### Task objective:
Count each line below that has the word "TensorTensor" in it, and give only the total.

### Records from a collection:
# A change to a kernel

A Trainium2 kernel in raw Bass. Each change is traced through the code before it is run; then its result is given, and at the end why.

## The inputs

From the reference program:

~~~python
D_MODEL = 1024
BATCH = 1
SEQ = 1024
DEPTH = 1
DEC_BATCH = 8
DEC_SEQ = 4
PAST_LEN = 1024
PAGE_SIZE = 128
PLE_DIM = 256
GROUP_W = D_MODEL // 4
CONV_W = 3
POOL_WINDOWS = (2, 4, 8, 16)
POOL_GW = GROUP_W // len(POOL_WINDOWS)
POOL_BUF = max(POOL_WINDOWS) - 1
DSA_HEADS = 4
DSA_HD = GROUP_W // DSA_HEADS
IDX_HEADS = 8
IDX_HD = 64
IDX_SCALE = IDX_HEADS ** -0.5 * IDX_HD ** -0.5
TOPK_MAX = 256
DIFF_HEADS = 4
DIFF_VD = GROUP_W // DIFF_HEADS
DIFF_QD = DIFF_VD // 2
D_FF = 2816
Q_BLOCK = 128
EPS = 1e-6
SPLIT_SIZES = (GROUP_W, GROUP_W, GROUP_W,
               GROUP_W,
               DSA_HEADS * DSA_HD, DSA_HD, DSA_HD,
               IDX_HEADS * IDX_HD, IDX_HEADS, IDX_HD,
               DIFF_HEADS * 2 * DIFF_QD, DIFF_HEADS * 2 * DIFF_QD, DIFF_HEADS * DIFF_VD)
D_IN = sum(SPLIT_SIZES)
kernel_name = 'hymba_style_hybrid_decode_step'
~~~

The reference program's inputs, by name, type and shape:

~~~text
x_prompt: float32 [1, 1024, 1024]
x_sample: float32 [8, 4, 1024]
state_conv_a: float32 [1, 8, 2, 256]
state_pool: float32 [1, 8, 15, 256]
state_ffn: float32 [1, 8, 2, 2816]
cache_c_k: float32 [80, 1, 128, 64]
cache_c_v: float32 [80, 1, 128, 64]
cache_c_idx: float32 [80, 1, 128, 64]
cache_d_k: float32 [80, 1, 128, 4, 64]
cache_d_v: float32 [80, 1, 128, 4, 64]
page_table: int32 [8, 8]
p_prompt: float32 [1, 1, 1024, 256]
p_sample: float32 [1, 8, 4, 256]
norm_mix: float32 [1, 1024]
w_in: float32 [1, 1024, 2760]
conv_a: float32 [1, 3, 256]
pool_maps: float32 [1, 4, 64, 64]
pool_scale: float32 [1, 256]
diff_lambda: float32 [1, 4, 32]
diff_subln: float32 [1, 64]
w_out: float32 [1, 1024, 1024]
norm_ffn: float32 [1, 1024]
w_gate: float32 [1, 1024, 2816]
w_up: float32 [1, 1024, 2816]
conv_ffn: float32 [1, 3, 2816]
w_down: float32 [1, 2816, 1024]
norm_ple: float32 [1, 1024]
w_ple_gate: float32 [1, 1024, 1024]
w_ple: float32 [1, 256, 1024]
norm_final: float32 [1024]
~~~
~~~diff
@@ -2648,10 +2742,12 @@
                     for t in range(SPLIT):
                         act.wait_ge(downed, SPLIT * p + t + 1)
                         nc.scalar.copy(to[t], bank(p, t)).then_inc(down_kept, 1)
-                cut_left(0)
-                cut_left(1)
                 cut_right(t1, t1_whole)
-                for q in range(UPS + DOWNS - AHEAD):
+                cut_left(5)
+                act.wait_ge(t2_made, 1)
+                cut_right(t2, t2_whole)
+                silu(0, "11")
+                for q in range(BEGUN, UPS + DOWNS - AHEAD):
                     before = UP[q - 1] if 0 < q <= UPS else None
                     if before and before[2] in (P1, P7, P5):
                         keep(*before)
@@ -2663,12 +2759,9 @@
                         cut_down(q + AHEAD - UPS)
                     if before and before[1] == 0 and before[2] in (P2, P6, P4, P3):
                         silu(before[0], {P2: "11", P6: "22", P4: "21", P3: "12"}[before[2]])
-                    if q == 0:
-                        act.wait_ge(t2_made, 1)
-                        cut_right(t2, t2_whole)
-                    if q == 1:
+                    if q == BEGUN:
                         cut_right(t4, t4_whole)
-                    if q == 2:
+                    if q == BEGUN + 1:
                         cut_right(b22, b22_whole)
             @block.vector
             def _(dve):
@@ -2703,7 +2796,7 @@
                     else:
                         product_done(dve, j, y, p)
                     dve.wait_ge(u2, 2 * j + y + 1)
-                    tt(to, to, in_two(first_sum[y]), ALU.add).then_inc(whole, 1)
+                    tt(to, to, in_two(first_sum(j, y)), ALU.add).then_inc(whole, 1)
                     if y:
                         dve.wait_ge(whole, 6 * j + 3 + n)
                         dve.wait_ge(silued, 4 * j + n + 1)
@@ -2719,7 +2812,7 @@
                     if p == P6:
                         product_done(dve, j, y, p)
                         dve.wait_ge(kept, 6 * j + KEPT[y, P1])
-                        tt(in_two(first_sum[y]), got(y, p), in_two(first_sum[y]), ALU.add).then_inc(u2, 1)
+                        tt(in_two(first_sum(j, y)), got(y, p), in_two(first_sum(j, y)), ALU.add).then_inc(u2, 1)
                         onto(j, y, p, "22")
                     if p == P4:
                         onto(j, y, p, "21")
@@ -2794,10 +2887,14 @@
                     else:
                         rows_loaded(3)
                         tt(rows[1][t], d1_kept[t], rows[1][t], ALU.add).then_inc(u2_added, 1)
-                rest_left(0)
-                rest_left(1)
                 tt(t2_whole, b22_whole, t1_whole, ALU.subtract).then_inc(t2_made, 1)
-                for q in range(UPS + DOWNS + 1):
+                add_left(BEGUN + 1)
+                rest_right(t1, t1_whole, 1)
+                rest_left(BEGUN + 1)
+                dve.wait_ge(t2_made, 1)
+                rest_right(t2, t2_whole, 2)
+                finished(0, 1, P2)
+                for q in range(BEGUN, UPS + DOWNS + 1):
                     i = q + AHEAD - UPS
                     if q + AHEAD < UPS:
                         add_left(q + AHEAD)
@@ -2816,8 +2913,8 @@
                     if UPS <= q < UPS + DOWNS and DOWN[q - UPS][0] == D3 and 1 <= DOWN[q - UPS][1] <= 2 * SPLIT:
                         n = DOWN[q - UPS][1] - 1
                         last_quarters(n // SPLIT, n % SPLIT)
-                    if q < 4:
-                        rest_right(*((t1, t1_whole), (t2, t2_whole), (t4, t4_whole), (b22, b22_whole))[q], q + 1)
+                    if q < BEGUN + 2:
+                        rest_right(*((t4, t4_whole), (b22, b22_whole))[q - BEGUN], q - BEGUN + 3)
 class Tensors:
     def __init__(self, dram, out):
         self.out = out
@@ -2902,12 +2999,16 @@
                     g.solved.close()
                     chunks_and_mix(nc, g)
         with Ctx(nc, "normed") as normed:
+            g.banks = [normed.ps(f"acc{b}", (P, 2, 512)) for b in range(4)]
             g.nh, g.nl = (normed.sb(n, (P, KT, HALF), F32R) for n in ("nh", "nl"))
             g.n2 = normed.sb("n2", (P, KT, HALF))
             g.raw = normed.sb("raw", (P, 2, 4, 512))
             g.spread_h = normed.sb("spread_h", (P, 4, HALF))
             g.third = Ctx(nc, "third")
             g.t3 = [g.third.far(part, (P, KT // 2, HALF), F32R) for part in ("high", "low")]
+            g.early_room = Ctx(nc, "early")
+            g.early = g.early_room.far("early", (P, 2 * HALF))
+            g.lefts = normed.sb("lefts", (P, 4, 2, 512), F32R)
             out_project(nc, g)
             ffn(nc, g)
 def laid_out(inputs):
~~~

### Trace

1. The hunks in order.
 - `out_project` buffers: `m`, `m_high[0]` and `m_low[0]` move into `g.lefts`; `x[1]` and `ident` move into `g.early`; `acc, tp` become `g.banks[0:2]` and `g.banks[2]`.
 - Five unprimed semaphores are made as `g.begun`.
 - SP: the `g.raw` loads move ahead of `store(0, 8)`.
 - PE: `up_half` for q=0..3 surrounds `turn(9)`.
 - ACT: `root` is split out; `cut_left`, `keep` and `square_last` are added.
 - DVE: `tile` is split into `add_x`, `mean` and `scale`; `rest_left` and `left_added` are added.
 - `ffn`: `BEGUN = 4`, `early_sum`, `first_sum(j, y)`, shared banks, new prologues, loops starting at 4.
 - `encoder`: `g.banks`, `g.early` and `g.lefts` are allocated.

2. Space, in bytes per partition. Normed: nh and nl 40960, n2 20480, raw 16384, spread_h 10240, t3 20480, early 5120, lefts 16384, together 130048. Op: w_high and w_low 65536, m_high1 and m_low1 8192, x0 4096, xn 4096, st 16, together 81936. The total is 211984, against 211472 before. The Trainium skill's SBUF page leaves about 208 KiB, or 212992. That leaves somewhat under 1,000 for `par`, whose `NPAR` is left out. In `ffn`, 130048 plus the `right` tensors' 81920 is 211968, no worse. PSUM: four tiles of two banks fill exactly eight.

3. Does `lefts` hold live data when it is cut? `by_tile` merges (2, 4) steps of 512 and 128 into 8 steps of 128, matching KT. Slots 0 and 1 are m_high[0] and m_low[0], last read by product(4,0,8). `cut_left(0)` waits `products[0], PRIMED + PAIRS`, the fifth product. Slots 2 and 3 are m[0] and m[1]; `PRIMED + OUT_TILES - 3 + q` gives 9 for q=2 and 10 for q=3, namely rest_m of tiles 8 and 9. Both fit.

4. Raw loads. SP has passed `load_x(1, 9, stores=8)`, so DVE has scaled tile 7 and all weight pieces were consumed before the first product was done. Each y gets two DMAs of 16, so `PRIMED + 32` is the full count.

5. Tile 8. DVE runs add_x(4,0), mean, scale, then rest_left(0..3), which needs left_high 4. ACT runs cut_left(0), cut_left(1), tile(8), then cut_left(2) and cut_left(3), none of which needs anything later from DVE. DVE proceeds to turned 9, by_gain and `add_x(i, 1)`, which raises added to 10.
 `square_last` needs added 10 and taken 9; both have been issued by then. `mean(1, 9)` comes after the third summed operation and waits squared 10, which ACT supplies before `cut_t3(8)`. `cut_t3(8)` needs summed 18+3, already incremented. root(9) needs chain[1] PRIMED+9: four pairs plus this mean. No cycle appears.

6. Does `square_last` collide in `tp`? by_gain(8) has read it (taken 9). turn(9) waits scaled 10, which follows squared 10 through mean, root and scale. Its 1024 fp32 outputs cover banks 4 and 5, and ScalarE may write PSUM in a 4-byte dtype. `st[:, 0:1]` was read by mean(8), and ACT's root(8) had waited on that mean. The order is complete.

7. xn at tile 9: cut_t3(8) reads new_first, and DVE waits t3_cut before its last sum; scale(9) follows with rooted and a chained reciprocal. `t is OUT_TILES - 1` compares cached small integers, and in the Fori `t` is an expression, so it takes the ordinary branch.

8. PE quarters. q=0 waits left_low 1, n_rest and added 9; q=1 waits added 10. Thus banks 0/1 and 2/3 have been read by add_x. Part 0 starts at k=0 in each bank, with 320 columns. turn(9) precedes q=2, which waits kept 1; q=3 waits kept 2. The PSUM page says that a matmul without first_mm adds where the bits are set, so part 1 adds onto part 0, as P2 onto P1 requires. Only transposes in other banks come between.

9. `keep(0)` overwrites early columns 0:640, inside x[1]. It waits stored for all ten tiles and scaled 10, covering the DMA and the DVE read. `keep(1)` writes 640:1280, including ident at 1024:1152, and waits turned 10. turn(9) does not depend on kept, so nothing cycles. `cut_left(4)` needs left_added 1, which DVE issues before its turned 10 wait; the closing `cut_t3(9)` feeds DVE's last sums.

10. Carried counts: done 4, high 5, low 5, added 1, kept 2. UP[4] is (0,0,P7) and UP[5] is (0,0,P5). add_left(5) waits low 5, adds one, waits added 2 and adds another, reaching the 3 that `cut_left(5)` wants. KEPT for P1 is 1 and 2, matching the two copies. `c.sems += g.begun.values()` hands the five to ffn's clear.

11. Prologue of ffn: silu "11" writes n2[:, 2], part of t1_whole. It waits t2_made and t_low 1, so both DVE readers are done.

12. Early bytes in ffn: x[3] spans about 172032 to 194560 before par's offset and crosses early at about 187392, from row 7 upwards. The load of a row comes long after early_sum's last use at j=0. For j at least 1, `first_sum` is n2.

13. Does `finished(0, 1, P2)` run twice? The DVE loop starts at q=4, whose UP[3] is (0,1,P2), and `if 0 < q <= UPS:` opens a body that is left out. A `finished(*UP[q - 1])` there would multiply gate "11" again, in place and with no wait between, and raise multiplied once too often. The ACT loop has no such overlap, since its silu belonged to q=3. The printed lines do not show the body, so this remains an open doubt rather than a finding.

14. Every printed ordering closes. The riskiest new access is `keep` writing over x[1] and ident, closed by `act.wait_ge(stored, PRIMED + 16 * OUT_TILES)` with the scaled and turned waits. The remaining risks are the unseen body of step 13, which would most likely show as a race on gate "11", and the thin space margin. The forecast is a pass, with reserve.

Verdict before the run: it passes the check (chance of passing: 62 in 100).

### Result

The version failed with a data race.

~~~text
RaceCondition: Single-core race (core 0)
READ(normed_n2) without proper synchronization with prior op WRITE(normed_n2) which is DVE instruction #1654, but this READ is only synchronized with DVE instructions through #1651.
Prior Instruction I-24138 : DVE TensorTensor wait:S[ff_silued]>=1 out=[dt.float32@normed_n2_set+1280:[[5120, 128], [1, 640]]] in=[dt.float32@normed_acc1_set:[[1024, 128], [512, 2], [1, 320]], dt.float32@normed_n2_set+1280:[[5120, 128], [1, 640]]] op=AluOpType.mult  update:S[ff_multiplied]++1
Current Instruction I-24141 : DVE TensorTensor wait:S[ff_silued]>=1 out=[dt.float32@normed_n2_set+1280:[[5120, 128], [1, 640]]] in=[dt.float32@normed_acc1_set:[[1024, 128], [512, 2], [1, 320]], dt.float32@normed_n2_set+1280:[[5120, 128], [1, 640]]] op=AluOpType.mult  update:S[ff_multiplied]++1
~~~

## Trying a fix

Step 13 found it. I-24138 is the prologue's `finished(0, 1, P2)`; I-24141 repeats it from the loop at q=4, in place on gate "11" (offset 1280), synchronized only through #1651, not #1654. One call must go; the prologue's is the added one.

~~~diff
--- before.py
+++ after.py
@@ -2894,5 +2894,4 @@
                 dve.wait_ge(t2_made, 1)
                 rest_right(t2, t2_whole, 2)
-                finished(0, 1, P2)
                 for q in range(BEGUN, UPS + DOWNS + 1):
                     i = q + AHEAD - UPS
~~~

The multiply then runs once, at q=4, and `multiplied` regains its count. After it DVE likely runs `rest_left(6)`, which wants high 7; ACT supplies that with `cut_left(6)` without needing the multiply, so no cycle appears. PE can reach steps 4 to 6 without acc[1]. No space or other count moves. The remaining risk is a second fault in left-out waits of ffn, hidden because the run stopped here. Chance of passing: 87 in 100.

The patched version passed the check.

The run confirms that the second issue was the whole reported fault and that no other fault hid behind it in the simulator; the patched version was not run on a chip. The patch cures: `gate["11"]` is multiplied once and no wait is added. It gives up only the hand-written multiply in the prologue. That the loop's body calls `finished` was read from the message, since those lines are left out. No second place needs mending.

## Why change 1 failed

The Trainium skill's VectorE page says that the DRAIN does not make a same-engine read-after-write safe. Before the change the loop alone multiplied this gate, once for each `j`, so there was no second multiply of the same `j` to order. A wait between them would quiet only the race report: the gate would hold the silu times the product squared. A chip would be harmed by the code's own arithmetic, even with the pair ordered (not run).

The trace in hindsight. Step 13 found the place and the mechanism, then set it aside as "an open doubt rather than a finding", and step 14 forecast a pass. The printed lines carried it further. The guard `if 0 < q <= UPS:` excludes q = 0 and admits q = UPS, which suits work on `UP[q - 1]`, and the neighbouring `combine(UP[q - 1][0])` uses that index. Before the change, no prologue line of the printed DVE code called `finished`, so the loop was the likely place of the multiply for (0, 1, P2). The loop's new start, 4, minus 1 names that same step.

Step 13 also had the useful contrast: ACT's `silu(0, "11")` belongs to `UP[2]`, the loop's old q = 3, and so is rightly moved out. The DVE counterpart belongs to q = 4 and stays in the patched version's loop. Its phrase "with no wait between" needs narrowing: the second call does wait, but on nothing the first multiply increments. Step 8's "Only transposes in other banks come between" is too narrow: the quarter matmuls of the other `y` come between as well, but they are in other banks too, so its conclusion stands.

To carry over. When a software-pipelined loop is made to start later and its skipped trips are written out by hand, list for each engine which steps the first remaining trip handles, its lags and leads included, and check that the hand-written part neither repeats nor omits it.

### Answer box:
2